**Dataset records:**
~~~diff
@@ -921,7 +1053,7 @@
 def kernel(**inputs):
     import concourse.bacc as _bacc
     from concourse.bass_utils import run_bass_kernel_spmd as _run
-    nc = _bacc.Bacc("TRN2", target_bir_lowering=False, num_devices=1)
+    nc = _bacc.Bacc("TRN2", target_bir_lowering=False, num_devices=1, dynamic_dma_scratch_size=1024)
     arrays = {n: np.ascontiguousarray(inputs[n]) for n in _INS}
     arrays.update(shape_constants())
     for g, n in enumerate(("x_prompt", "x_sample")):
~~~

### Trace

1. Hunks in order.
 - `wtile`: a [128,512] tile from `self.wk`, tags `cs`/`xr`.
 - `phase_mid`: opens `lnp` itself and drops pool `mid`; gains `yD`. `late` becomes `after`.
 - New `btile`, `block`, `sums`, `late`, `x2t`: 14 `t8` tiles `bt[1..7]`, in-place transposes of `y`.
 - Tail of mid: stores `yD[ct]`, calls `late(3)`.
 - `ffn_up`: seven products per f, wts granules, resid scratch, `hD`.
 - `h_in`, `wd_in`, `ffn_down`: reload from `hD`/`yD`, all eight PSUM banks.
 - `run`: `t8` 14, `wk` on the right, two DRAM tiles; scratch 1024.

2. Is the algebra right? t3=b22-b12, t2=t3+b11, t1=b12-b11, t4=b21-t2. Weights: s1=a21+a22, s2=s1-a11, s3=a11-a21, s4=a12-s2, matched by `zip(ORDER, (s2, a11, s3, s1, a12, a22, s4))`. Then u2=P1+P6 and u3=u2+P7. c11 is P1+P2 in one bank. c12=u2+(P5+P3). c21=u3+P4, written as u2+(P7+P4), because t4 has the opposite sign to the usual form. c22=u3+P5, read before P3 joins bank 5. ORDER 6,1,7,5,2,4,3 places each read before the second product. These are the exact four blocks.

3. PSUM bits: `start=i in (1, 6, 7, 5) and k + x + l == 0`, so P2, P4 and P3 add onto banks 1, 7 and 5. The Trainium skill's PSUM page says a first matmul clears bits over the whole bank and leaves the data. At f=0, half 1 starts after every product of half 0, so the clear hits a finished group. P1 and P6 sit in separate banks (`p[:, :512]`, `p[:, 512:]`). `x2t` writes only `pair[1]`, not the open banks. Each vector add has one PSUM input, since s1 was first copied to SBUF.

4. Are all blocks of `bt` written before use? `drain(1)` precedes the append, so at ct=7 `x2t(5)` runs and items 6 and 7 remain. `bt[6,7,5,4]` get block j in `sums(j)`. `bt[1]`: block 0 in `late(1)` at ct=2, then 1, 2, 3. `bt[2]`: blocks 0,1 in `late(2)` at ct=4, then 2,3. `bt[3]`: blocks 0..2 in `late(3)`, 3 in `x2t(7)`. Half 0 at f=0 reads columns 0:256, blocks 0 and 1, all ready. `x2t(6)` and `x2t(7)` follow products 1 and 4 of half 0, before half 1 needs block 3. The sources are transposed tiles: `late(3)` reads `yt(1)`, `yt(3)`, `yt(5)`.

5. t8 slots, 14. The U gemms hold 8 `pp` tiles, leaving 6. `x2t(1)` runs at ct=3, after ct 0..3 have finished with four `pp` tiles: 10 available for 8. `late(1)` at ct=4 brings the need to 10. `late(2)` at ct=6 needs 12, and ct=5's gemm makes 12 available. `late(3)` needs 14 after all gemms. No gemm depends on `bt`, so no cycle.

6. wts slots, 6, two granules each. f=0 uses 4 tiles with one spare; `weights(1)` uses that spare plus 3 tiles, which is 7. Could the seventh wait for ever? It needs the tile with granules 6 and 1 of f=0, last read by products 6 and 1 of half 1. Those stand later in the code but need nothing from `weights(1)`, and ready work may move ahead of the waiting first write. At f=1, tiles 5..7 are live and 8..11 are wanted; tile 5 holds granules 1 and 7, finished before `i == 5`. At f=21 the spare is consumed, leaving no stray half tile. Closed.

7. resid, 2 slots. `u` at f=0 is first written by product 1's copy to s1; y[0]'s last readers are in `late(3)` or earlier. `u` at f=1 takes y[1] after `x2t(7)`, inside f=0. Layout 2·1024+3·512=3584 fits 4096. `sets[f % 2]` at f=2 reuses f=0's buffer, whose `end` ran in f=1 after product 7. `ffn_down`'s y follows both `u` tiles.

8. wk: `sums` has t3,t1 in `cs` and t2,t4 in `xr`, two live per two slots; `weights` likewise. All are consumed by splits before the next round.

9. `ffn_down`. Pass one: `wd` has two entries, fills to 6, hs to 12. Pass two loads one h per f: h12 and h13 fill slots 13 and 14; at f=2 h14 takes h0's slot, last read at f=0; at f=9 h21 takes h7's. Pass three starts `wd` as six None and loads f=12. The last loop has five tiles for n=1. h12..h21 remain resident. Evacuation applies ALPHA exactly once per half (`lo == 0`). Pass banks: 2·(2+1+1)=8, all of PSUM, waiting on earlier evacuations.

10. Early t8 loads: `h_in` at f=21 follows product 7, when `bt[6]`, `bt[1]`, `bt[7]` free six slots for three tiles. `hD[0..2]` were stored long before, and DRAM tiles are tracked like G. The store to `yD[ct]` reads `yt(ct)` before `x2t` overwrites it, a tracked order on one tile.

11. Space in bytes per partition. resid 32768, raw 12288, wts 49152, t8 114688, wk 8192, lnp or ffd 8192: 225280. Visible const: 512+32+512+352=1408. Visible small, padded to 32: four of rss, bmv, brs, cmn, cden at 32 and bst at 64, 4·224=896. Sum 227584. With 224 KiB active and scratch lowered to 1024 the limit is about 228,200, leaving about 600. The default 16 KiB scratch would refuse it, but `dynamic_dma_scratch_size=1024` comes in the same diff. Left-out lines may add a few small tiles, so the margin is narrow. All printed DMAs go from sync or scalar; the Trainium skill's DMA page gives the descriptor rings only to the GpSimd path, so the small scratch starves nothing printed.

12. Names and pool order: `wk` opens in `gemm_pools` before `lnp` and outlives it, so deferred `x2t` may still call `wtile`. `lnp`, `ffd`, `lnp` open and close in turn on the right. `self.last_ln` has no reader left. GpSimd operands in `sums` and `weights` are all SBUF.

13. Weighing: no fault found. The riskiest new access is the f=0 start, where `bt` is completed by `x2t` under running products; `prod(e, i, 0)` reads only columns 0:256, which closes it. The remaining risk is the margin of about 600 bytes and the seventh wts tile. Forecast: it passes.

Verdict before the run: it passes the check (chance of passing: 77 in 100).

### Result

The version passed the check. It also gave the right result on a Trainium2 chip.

**How to complete this task:** Copy out each line of the listing that holds the word "products".

**Worked solution:**
 - `ffn_up`: seven products per f, wts granules, resid scratch, `hD`.
4. Are all blocks of `bt` written before use? `drain(1)` precedes the append, so at ct=7 `x2t(5)` runs and items 6 and 7 remain. `bt[6,7,5,4]` get block j in `sums(j)`. `bt[1]`: block 0 in `late(1)` at ct=2, then 1, 2, 3. `bt[2]`: blocks 0,1 in `late(2)` at ct=4, then 2,3. `bt[3]`: blocks 0..2 in `late(3)`, 3 in `x2t(7)`. Half 0 at f=0 reads columns 0:256, blocks 0 and 1, all ready. `x2t(6)` and `x2t(7)` follow products 1 and 4 of half 0, before half 1 needs block 3. The sources are transposed tiles: `late(3)` reads `yt(1)`, `yt(3)`, `yt(5)`.
6. wts slots, 6, two granules each. f=0 uses 4 tiles with one spare; `weights(1)` uses that spare plus 3 tiles, which is 7. Could the seventh wait for ever? It needs the tile with granules 6 and 1 of f=0, last read by products 6 and 1 of half 1. Those stand later in the code but need nothing from `weights(1)`, and ready work may move ahead of the waiting first write. At f=1, tiles 5..7 are live and 8..11 are wanted; tile 5 holds granules 1 and 7, finished before `i == 5`. At f=21 the spare is consumed, leaving no stray half tile. Closed.
13. Weighing: no fault found. The riskiest new access is the f=0 start, where `bt` is completed by `x2t` under running products; `prod(e, i, 0)` reads only columns 0:256, which closes it. The remaining risk is the margin of about 600 bytes and the seventh wts tile. Forecast: it passes.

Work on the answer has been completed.